--- Your instructions ---
Reproduce the data in full, exactly as it appears.
--------------------------------
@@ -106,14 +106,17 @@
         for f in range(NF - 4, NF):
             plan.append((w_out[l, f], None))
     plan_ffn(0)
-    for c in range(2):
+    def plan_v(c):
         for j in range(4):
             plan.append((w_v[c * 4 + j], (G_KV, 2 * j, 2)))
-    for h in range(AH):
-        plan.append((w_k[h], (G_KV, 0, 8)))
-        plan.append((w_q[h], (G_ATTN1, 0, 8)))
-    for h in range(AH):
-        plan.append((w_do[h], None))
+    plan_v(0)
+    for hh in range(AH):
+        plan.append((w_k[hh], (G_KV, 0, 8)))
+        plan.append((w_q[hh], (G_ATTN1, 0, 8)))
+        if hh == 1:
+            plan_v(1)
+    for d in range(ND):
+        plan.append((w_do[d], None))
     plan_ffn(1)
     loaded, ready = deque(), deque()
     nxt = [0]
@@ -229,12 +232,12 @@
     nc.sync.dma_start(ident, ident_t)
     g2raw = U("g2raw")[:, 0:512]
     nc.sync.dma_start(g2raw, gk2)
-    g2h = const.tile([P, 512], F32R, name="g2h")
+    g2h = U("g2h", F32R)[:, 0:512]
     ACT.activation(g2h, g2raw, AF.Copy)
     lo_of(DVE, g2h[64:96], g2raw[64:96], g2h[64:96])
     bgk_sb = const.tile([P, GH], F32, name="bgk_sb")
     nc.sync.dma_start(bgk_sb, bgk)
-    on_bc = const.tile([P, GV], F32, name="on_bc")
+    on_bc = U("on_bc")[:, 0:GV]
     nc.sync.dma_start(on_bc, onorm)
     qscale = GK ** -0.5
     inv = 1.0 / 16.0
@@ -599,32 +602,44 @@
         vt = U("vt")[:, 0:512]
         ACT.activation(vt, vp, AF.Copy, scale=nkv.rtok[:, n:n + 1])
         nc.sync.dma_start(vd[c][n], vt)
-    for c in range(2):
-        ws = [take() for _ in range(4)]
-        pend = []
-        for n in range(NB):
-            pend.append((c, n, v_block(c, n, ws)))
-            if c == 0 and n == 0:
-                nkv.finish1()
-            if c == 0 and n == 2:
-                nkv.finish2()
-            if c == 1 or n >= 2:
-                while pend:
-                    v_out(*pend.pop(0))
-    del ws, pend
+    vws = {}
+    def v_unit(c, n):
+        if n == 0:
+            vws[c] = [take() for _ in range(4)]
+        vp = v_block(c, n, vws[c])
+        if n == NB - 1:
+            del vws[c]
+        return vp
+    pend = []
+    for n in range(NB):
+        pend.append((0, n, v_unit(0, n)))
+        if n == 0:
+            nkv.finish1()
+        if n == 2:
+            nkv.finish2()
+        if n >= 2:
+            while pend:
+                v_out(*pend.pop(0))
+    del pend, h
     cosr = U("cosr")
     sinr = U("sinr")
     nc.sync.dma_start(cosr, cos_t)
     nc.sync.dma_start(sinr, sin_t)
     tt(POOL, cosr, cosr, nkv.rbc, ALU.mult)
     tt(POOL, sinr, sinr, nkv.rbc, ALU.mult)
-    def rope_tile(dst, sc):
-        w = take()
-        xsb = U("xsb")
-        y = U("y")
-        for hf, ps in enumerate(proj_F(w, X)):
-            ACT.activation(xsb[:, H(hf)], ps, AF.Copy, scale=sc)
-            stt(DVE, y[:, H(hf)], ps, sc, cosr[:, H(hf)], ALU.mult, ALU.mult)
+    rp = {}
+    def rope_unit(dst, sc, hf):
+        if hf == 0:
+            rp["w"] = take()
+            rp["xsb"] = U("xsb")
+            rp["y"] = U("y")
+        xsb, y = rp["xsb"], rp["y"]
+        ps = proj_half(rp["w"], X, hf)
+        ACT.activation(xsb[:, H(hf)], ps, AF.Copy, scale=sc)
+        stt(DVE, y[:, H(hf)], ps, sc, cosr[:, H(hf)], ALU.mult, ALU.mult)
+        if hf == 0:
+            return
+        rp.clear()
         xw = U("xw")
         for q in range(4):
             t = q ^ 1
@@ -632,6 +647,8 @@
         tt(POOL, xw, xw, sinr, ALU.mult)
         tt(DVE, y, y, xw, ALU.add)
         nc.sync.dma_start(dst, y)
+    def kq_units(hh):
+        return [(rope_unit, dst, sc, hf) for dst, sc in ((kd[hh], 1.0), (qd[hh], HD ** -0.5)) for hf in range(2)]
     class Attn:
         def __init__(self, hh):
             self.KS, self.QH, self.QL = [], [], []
--------------------------------
--- Task solution ---
@@ -106,14 +106,17 @@
         for f in range(NF - 4, NF):
             plan.append((w_out[l, f], None))
     plan_ffn(0)
-    for c in range(2):
+    def plan_v(c):
         for j in range(4):
             plan.append((w_v[c * 4 + j], (G_KV, 2 * j, 2)))
-    for h in range(AH):
-        plan.append((w_k[h], (G_KV, 0, 8)))
-        plan.append((w_q[h], (G_ATTN1, 0, 8)))
-    for h in range(AH):
-        plan.append((w_do[h], None))
+    plan_v(0)
+    for hh in range(AH):
+        plan.append((w_k[hh], (G_KV, 0, 8)))
+        plan.append((w_q[hh], (G_ATTN1, 0, 8)))
+        if hh == 1:
+            plan_v(1)
+    for d in range(ND):
+        plan.append((w_do[d], None))
     plan_ffn(1)
     loaded, ready = deque(), deque()
     nxt = [0]
@@ -229,12 +232,12 @@
     nc.sync.dma_start(ident, ident_t)
     g2raw = U("g2raw")[:, 0:512]
     nc.sync.dma_start(g2raw, gk2)
-    g2h = const.tile([P, 512], F32R, name="g2h")
+    g2h = U("g2h", F32R)[:, 0:512]
     ACT.activation(g2h, g2raw, AF.Copy)
     lo_of(DVE, g2h[64:96], g2raw[64:96], g2h[64:96])
     bgk_sb = const.tile([P, GH], F32, name="bgk_sb")
     nc.sync.dma_start(bgk_sb, bgk)
-    on_bc = const.tile([P, GV], F32, name="on_bc")
+    on_bc = U("on_bc")[:, 0:GV]
     nc.sync.dma_start(on_bc, onorm)
     qscale = GK ** -0.5
     inv = 1.0 / 16.0
@@ -599,32 +602,44 @@
         vt = U("vt")[:, 0:512]
         ACT.activation(vt, vp, AF.Copy, scale=nkv.rtok[:, n:n + 1])
         nc.sync.dma_start(vd[c][n], vt)
-    for c in range(2):
-        ws = [take() for _ in range(4)]
-        pend = []
-        for n in range(NB):
-            pend.append((c, n, v_block(c, n, ws)))
-            if c == 0 and n == 0:
-                nkv.finish1()
-            if c == 0 and n == 2:
-                nkv.finish2()
-            if c == 1 or n >= 2:
-                while pend:
-                    v_out(*pend.pop(0))
-    del ws, pend
+    vws = {}
+    def v_unit(c, n):
+        if n == 0:
+            vws[c] = [take() for _ in range(4)]
+        vp = v_block(c, n, vws[c])
+        if n == NB - 1:
+            del vws[c]
+        return vp
+    pend = []
+    for n in range(NB):
+        pend.append((0, n, v_unit(0, n)))
+        if n == 0:
+            nkv.finish1()
+        if n == 2:
+            nkv.finish2()
+        if n >= 2:
+            while pend:
+                v_out(*pend.pop(0))
+    del pend, h
     cosr = U("cosr")
     sinr = U("sinr")
     nc.sync.dma_start(cosr, cos_t)
     nc.sync.dma_start(sinr, sin_t)
     tt(POOL, cosr, cosr, nkv.rbc, ALU.mult)
     tt(POOL, sinr, sinr, nkv.rbc, ALU.mult)
-    def rope_tile(dst, sc):
-        w = take()
-        xsb = U("xsb")
-        y = U("y")
-        for hf, ps in enumerate(proj_F(w, X)):
-            ACT.activation(xsb[:, H(hf)], ps, AF.Copy, scale=sc)
-            stt(DVE, y[:, H(hf)], ps, sc, cosr[:, H(hf)], ALU.mult, ALU.mult)
+    rp = {}
+    def rope_unit(dst, sc, hf):
+        if hf == 0:
+            rp["w"] = take()
+            rp["xsb"] = U("xsb")
+            rp["y"] = U("y")
+        xsb, y = rp["xsb"], rp["y"]
+        ps = proj_half(rp["w"], X, hf)
+        ACT.activation(xsb[:, H(hf)], ps, AF.Copy, scale=sc)
+        stt(DVE, y[:, H(hf)], ps, sc, cosr[:, H(hf)], ALU.mult, ALU.mult)
+        if hf == 0:
+            return
+        rp.clear()
         xw = U("xw")
         for q in range(4):
             t = q ^ 1
@@ -632,6 +647,8 @@
         tt(POOL, xw, xw, sinr, ALU.mult)
         tt(DVE, y, y, xw, ALU.add)
         nc.sync.dma_start(dst, y)
+    def kq_units(hh):
+        return [(rope_unit, dst, sc, hf) for dst, sc in ((kd[hh], 1.0), (qd[hh], HD ** -0.5)) for hf in range(2)]
     class Attn:
         def __init__(self, hh):
             self.KS, self.QH, self.QL = [], [], []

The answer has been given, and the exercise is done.